## To do
Of all the lines in the entries below, give again exactly those starting at the line containing "2. Space. 45" and ending at the line containing "6. This closes.", both ends included, and no others.

## Supplied information

--- START ---

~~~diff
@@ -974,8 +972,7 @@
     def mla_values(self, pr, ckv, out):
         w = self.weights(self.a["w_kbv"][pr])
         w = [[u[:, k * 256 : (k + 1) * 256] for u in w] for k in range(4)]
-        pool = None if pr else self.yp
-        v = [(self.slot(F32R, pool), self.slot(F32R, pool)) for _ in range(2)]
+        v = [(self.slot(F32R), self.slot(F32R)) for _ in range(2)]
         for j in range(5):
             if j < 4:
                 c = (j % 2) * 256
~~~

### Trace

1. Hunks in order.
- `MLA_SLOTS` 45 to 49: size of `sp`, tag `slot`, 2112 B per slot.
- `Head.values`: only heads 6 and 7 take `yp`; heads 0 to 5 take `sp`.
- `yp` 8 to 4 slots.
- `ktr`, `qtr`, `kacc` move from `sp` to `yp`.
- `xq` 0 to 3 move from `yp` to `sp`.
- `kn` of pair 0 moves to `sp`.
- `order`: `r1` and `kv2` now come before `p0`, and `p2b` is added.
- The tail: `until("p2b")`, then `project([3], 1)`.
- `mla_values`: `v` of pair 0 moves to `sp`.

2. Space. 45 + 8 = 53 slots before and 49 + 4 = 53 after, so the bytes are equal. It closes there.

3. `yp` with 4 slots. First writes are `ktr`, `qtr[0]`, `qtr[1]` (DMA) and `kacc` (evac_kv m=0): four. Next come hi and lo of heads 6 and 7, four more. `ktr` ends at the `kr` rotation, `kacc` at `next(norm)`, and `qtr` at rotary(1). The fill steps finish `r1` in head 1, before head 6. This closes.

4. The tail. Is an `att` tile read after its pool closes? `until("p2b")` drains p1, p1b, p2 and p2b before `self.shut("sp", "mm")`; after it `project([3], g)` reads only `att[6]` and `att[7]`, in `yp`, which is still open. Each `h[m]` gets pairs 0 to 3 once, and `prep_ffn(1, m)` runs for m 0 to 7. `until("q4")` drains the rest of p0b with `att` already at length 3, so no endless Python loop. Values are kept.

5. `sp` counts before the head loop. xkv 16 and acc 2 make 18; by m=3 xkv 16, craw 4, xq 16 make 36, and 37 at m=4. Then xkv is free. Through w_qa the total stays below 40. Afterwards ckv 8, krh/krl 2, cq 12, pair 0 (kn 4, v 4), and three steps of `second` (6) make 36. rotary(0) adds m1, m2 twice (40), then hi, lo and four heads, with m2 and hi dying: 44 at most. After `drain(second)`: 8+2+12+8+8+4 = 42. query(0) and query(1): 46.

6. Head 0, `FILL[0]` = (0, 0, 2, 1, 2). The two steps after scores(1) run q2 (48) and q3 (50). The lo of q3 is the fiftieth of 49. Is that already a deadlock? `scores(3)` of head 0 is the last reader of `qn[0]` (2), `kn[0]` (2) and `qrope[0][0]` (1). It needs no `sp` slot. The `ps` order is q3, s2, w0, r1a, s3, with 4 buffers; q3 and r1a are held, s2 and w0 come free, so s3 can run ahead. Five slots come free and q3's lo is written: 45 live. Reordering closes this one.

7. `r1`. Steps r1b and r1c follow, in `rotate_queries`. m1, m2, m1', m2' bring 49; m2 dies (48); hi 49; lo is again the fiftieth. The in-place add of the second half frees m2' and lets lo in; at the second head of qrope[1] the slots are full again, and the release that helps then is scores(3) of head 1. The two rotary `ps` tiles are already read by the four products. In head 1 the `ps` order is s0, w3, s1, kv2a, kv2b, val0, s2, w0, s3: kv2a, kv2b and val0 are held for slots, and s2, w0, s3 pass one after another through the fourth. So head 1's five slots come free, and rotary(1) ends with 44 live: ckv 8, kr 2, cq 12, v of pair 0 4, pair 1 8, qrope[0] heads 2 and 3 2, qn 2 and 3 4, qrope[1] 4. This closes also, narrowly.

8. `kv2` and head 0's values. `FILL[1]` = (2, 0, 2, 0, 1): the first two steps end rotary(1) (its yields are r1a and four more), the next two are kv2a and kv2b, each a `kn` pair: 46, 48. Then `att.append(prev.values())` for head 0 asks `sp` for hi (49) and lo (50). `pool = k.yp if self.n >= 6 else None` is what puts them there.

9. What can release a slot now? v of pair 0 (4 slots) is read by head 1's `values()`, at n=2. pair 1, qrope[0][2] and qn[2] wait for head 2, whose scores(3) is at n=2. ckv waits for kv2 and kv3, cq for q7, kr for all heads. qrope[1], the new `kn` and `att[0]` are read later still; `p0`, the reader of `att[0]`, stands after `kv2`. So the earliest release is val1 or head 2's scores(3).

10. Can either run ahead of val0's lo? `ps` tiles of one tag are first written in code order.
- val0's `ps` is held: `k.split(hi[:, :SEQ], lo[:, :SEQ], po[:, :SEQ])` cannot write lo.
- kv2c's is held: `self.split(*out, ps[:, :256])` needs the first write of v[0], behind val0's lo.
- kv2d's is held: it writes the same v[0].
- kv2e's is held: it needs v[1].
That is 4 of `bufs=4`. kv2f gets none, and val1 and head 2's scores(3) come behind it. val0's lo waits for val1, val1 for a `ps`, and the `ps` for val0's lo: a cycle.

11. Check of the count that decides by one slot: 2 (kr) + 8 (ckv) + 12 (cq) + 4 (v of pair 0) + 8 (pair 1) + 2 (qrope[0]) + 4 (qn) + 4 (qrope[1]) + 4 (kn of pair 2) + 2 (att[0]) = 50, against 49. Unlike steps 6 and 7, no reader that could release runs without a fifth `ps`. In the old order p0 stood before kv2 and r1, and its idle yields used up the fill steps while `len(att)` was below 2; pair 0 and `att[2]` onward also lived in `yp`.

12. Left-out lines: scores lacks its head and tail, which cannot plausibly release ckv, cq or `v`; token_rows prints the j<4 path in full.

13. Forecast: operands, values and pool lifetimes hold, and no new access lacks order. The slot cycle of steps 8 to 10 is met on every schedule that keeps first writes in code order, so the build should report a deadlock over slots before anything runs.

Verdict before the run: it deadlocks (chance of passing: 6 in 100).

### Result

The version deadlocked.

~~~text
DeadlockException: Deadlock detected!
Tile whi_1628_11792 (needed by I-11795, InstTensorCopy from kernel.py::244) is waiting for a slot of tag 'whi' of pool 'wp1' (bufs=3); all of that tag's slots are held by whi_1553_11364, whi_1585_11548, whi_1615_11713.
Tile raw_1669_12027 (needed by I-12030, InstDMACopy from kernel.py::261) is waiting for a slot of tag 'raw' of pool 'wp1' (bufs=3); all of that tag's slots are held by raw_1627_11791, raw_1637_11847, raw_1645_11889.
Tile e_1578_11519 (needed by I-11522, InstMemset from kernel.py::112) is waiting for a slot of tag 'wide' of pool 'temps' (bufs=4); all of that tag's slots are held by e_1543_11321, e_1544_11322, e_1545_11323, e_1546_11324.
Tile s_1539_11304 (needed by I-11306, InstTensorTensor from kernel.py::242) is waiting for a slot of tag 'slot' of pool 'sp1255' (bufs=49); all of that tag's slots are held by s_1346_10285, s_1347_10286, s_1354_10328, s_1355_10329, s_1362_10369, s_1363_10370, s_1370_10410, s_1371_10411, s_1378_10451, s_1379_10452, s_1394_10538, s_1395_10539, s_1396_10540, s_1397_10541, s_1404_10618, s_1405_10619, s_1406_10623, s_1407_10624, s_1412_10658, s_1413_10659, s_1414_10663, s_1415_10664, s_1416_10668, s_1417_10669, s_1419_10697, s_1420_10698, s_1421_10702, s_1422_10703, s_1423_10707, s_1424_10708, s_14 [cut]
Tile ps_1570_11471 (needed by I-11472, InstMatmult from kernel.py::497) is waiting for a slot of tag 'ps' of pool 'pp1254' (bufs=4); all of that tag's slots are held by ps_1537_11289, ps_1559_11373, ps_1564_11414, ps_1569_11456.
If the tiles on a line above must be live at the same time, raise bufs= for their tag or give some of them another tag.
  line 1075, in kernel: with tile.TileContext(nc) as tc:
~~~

--- END ---

## Exercise answer
2. Space. 45 + 8 = 53 slots before and 49 + 4 = 53 after, so the bytes are equal. It closes there.

3. `yp` with 4 slots. First writes are `ktr`, `qtr[0]`, `qtr[1]` (DMA) and `kacc` (evac_kv m=0): four. Next come hi and lo of heads 6 and 7, four more. `ktr` ends at the `kr` rotation, `kacc` at `next(norm)`, and `qtr` at rotary(1). The fill steps finish `r1` in head 1, before head 6. This closes.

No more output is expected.